§ **Exercise description**: Which lines run from the start of the data below to the line containing "self.banks.give(bank, e)"? Set them down exactly, with none added.

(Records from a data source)
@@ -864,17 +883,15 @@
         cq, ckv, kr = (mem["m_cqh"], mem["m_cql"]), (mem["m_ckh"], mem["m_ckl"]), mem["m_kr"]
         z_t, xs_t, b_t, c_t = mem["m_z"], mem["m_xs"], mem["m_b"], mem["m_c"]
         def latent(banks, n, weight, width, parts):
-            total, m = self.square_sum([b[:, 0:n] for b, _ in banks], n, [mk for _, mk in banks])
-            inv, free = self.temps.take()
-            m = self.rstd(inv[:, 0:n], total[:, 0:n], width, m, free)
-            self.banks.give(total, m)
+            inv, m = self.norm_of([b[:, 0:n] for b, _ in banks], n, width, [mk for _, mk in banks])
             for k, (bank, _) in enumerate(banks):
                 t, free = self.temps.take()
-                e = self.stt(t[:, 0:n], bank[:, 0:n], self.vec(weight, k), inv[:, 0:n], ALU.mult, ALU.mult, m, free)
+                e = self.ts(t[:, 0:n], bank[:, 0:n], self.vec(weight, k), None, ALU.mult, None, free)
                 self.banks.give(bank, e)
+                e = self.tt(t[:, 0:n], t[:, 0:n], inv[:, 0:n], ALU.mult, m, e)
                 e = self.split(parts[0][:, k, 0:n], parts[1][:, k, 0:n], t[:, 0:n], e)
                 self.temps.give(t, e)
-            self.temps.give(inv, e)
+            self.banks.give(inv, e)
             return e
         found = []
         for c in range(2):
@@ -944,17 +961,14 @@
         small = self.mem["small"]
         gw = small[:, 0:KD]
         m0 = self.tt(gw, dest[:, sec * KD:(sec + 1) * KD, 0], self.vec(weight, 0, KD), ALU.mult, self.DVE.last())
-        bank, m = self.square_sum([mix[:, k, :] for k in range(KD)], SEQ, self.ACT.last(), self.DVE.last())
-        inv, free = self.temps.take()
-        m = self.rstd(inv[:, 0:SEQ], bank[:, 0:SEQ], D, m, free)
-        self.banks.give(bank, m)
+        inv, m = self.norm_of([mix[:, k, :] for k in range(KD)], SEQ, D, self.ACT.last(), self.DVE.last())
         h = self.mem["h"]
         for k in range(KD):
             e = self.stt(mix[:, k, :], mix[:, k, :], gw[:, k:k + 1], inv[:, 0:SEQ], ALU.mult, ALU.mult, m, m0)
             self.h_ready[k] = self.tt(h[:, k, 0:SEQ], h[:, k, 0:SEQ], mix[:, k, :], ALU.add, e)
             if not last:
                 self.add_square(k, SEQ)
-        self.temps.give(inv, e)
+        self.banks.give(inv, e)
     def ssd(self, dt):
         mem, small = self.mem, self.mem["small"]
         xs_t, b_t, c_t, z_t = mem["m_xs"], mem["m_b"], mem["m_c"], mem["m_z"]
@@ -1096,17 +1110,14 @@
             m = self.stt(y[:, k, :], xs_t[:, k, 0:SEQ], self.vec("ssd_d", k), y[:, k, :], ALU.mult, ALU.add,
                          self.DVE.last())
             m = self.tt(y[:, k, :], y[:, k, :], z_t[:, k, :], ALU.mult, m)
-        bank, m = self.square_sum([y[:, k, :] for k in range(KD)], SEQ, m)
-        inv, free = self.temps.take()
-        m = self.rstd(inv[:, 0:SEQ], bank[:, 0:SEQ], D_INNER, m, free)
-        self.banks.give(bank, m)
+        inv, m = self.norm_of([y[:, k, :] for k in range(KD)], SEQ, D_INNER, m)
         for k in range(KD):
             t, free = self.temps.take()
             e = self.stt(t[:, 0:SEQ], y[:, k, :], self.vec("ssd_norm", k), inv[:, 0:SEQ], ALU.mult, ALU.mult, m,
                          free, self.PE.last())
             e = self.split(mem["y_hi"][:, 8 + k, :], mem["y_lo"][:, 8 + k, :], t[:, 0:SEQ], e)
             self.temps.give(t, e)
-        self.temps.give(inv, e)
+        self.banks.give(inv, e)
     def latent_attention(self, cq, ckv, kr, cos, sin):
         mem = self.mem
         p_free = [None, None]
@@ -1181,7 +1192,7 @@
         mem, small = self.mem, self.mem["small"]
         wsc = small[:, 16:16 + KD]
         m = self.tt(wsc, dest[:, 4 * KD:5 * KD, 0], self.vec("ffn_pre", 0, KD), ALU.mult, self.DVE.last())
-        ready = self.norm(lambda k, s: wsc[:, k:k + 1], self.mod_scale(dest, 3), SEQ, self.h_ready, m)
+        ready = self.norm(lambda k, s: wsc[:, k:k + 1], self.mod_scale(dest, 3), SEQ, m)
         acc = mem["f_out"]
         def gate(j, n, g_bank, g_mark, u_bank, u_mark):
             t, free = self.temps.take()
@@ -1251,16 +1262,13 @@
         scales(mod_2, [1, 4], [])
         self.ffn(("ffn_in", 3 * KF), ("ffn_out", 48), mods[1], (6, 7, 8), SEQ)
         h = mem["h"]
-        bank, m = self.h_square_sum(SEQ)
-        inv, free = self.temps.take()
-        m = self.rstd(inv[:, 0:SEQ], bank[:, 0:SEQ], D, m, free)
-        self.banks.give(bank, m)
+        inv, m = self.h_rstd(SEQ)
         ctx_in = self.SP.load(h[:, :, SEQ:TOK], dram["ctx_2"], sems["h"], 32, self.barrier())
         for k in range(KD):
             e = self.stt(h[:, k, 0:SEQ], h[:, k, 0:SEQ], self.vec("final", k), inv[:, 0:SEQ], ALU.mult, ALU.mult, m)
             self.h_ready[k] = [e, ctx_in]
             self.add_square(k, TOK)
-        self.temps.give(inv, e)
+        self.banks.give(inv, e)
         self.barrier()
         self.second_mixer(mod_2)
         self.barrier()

§ **Solution to the problem**:
@@ -864,17 +883,15 @@
         cq, ckv, kr = (mem["m_cqh"], mem["m_cql"]), (mem["m_ckh"], mem["m_ckl"]), mem["m_kr"]
         z_t, xs_t, b_t, c_t = mem["m_z"], mem["m_xs"], mem["m_b"], mem["m_c"]
         def latent(banks, n, weight, width, parts):
-            total, m = self.square_sum([b[:, 0:n] for b, _ in banks], n, [mk for _, mk in banks])
-            inv, free = self.temps.take()
-            m = self.rstd(inv[:, 0:n], total[:, 0:n], width, m, free)
-            self.banks.give(total, m)
+            inv, m = self.norm_of([b[:, 0:n] for b, _ in banks], n, width, [mk for _, mk in banks])
             for k, (bank, _) in enumerate(banks):
                 t, free = self.temps.take()
-                e = self.stt(t[:, 0:n], bank[:, 0:n], self.vec(weight, k), inv[:, 0:n], ALU.mult, ALU.mult, m, free)
+                e = self.ts(t[:, 0:n], bank[:, 0:n], self.vec(weight, k), None, ALU.mult, None, free)
                 self.banks.give(bank, e)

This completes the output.